**Directions for this task:**
Print the first line of the data below and every one after it, through the line containing "is split out.", exactly as written.

Stored records
--------------------

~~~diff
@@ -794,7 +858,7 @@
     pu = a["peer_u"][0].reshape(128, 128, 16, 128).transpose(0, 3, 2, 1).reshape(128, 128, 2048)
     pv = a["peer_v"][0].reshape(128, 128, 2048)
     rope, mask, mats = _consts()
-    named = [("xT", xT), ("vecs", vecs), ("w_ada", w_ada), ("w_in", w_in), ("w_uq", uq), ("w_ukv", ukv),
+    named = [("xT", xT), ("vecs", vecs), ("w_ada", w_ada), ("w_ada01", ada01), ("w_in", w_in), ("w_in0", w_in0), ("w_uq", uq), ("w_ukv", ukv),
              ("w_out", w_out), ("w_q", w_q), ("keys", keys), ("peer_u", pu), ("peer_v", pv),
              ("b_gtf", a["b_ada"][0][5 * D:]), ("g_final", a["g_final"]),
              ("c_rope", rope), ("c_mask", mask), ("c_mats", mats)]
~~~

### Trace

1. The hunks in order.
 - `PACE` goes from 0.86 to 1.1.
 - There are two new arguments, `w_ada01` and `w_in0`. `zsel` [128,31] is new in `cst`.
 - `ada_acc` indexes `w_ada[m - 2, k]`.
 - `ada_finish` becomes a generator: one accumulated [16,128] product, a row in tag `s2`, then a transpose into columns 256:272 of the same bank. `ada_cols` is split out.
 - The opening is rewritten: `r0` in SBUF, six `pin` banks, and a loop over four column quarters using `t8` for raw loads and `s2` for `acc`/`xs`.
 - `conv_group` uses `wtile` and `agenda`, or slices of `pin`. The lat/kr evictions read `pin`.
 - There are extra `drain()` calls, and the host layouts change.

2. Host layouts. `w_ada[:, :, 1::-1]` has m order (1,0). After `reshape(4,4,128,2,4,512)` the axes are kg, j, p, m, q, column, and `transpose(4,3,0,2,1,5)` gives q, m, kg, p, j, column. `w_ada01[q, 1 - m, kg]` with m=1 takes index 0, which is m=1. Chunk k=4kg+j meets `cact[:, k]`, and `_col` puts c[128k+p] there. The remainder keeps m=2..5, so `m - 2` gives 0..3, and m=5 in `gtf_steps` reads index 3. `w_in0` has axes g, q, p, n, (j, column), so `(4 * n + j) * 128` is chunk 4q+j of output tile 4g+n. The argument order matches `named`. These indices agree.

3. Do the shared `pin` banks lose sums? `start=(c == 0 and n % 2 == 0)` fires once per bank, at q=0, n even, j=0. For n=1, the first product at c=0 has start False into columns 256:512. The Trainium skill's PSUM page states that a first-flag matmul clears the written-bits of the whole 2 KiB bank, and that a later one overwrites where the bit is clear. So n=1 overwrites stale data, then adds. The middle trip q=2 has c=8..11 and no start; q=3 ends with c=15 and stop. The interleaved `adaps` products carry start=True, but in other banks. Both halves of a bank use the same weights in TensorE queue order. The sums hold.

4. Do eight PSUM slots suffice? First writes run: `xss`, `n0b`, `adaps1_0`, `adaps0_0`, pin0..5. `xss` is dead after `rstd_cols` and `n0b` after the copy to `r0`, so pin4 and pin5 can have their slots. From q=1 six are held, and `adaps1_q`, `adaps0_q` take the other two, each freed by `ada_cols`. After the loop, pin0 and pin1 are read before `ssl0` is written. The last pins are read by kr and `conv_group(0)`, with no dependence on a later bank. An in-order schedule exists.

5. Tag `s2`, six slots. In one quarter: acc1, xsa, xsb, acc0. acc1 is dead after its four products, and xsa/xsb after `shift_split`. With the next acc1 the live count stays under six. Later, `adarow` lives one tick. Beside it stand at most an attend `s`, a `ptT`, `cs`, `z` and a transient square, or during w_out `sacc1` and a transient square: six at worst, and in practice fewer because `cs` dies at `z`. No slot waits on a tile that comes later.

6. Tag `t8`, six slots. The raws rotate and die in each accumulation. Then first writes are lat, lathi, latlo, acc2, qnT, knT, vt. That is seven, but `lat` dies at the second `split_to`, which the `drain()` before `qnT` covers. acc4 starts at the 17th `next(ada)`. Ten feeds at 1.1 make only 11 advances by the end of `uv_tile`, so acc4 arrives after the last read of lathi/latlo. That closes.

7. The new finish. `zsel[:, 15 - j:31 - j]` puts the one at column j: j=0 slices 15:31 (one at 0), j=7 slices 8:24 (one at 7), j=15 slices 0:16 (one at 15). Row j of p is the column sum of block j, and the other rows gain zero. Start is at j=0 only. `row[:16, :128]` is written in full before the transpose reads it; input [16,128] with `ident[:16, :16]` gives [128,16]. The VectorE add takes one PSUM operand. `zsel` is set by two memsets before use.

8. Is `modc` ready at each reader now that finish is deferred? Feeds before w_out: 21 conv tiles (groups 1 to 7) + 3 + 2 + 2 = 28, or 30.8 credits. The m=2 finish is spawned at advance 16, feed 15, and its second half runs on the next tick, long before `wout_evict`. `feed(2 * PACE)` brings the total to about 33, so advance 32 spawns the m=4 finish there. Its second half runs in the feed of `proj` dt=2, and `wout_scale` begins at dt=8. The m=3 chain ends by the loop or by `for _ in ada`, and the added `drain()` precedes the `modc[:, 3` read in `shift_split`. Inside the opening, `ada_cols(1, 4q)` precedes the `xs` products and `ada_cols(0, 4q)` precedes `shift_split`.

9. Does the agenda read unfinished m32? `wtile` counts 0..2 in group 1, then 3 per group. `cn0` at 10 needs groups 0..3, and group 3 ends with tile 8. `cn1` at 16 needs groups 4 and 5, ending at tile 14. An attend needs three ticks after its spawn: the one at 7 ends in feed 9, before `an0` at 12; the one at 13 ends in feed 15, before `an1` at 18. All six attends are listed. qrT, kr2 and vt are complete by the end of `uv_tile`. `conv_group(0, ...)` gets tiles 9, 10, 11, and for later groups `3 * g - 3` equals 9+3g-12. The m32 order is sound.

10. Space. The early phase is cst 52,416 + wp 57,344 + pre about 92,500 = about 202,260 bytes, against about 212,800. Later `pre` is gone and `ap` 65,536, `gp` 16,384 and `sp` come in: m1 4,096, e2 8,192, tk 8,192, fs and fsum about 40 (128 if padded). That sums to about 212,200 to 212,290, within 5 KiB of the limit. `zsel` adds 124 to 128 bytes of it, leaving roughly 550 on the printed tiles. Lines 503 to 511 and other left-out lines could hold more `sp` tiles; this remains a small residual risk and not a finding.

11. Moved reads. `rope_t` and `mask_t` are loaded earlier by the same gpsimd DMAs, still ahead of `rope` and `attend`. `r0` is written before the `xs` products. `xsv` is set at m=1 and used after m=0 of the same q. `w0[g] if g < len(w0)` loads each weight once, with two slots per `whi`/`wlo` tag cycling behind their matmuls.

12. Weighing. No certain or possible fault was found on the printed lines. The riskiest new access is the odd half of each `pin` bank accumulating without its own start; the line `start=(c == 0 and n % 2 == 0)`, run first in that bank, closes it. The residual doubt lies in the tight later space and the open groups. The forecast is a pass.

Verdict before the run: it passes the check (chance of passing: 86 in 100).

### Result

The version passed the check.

--------------------

**Output for this exercise:**
~~~diff
@@ -794,7 +858,7 @@
     pu = a["peer_u"][0].reshape(128, 128, 16, 128).transpose(0, 3, 2, 1).reshape(128, 128, 2048)
     pv = a["peer_v"][0].reshape(128, 128, 2048)
     rope, mask, mats = _consts()
-    named = [("xT", xT), ("vecs", vecs), ("w_ada", w_ada), ("w_in", w_in), ("w_uq", uq), ("w_ukv", ukv),
+    named = [("xT", xT), ("vecs", vecs), ("w_ada", w_ada), ("w_ada01", ada01), ("w_in", w_in), ("w_in0", w_in0), ("w_uq", uq), ("w_ukv", ukv),
              ("w_out", w_out), ("w_q", w_q), ("keys", keys), ("peer_u", pu), ("peer_v", pv),
              ("b_gtf", a["b_ada"][0][5 * D:]), ("g_final", a["g_final"]),
              ("c_rope", rope), ("c_mask", mask), ("c_mats", mats)]
~~~

### Trace

1. The hunks in order.
 - `PACE` goes from 0.86 to 1.1.
 - There are two new arguments, `w_ada01` and `w_in0`. `zsel` [128,31] is new in `cst`.
 - `ada_acc` indexes `w_ada[m - 2, k]`.
 - `ada_finish` becomes a generator: one accumulated [16,128] product, a row in tag `s2`, then a transpose into columns 256:272 of the same bank. `ada_cols` is split out.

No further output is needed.